Start of RECORDED DATA

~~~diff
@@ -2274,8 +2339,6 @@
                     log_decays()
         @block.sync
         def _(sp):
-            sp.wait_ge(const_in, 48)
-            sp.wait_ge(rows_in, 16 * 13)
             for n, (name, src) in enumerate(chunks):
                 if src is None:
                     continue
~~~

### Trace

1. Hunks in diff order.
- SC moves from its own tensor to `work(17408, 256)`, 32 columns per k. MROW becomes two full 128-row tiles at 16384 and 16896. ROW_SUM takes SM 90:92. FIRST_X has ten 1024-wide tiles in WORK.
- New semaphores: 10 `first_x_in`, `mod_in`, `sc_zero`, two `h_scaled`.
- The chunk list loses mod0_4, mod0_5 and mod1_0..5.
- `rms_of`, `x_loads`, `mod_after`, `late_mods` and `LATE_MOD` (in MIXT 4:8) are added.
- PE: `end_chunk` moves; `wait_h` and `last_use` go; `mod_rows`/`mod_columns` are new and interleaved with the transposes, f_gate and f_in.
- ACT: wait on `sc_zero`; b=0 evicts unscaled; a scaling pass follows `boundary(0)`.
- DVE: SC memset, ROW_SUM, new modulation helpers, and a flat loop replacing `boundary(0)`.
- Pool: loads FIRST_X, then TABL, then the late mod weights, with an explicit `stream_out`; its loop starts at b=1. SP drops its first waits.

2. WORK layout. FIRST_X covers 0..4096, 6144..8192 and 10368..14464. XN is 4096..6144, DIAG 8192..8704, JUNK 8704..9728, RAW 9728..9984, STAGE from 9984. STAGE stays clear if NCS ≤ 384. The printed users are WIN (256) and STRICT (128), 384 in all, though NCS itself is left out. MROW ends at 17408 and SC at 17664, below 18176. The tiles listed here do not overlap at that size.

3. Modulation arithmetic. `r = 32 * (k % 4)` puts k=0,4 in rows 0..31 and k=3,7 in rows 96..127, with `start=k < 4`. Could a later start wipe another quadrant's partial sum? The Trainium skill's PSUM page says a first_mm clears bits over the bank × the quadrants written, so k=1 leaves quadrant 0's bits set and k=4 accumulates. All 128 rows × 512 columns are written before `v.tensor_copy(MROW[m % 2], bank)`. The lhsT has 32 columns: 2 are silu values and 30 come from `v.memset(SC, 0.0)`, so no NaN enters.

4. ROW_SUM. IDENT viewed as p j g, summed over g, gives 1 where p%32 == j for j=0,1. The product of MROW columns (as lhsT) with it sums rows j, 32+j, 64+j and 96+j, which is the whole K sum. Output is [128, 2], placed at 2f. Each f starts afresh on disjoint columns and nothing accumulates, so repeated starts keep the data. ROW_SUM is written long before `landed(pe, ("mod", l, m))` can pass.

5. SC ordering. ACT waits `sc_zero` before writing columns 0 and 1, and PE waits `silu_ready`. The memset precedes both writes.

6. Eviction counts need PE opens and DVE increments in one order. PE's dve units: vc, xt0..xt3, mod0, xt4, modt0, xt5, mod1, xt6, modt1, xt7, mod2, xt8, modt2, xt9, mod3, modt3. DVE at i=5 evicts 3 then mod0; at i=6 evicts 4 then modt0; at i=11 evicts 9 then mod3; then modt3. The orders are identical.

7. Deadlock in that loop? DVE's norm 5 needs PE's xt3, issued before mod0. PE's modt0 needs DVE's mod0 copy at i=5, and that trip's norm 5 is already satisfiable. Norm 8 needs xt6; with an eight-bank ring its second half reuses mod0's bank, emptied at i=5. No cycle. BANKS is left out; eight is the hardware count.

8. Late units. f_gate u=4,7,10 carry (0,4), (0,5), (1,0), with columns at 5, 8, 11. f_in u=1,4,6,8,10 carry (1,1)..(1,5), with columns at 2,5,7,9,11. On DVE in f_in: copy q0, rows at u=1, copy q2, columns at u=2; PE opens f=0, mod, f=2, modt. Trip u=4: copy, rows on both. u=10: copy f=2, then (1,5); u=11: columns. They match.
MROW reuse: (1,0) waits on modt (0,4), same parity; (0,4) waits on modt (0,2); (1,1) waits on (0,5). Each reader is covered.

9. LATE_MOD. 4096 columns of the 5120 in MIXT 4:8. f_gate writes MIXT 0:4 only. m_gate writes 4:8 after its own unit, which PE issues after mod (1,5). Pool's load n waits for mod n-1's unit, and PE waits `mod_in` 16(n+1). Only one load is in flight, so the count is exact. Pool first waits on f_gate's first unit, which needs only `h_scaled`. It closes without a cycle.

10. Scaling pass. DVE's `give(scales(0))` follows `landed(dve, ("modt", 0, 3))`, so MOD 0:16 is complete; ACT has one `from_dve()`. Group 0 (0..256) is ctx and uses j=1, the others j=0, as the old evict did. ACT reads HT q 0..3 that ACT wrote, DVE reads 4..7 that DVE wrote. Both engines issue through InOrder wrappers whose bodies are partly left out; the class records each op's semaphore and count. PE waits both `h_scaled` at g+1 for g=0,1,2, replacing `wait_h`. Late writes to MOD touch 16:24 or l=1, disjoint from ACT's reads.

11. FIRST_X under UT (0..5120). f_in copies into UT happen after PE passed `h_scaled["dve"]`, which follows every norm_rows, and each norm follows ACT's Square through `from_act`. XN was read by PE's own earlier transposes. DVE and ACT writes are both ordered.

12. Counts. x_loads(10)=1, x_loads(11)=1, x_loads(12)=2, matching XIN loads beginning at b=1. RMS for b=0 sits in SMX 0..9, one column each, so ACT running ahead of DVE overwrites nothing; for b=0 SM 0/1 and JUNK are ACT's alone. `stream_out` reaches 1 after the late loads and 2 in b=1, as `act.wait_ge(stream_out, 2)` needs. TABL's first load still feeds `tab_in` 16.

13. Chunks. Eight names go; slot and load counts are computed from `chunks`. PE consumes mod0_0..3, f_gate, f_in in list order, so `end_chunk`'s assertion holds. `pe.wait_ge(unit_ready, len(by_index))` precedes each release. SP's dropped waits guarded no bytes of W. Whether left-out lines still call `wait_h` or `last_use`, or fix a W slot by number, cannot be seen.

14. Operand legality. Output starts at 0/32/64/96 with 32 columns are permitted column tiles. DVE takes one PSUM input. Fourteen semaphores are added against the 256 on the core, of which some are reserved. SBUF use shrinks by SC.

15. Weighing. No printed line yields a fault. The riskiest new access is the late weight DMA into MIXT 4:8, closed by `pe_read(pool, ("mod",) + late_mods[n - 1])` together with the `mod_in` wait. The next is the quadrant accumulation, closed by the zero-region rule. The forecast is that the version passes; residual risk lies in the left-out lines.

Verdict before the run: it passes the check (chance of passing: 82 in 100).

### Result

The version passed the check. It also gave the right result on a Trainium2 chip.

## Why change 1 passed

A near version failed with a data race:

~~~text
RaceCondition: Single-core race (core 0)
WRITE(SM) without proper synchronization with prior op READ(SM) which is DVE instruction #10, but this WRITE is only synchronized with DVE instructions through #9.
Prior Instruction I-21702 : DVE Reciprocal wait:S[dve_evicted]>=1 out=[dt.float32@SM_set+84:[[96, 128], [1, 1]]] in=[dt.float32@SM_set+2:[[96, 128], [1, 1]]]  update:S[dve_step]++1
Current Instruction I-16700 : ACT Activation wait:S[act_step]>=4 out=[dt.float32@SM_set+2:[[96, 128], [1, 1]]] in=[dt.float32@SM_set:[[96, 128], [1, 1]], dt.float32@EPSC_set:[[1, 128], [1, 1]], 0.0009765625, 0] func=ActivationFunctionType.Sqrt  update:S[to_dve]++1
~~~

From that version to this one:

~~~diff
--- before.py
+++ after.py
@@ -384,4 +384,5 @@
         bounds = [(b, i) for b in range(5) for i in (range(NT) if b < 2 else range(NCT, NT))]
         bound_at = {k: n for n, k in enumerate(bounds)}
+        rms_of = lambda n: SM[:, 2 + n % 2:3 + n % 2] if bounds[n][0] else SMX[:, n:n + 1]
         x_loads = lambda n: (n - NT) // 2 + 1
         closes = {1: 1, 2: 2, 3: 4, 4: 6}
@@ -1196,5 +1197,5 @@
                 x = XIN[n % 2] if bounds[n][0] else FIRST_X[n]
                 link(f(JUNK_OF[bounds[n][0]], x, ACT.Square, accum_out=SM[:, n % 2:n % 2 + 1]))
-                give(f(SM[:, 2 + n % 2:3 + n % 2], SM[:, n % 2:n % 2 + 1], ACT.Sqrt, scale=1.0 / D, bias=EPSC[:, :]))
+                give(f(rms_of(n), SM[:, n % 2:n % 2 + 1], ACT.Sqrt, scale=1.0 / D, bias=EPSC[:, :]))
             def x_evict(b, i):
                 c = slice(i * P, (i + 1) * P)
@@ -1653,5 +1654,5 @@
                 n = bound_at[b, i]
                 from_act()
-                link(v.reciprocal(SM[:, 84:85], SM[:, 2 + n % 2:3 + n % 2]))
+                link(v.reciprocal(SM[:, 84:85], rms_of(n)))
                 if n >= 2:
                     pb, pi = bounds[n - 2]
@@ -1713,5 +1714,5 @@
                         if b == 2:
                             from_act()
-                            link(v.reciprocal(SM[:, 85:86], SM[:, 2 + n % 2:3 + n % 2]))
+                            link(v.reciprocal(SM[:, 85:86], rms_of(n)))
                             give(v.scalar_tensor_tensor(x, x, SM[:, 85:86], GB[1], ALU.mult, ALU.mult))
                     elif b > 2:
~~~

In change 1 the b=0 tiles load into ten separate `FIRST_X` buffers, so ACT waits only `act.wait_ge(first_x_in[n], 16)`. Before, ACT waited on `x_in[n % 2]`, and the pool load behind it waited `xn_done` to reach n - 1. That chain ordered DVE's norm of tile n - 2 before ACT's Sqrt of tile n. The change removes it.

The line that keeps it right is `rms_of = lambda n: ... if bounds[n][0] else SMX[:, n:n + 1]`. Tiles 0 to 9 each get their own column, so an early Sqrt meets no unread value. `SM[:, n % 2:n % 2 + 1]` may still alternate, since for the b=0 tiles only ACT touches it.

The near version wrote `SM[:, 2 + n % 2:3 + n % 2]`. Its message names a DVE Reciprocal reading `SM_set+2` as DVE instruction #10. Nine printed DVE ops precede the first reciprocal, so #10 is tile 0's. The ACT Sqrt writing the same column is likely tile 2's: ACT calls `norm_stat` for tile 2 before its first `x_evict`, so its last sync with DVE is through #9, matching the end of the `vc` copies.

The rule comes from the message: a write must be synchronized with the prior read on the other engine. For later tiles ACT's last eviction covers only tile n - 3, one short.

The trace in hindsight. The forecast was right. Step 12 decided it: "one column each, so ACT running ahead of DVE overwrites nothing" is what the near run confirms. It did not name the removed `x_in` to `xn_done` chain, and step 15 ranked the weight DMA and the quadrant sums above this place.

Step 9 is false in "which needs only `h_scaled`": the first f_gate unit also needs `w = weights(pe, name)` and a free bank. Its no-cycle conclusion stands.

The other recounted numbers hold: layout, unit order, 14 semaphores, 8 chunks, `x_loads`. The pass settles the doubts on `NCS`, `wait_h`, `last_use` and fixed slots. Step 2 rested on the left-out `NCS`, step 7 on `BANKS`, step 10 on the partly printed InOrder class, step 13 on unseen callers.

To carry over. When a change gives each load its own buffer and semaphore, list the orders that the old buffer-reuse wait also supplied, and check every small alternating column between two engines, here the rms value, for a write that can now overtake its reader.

End of RECORDED DATA

Return the lines above that include the string "added".

- `rms_of`, `x_loads`, `mod_after`, `late_mods` and `LATE_MOD` (in MIXT 4:8) are added.
14. Operand legality. Output starts at 0/32/64/96 with 32 columns are permitted column tiles. DVE takes one PSUM input. Fourteen semaphores are added against the 256 on the core, of which some are reserved. SBUF use shrinks by SC.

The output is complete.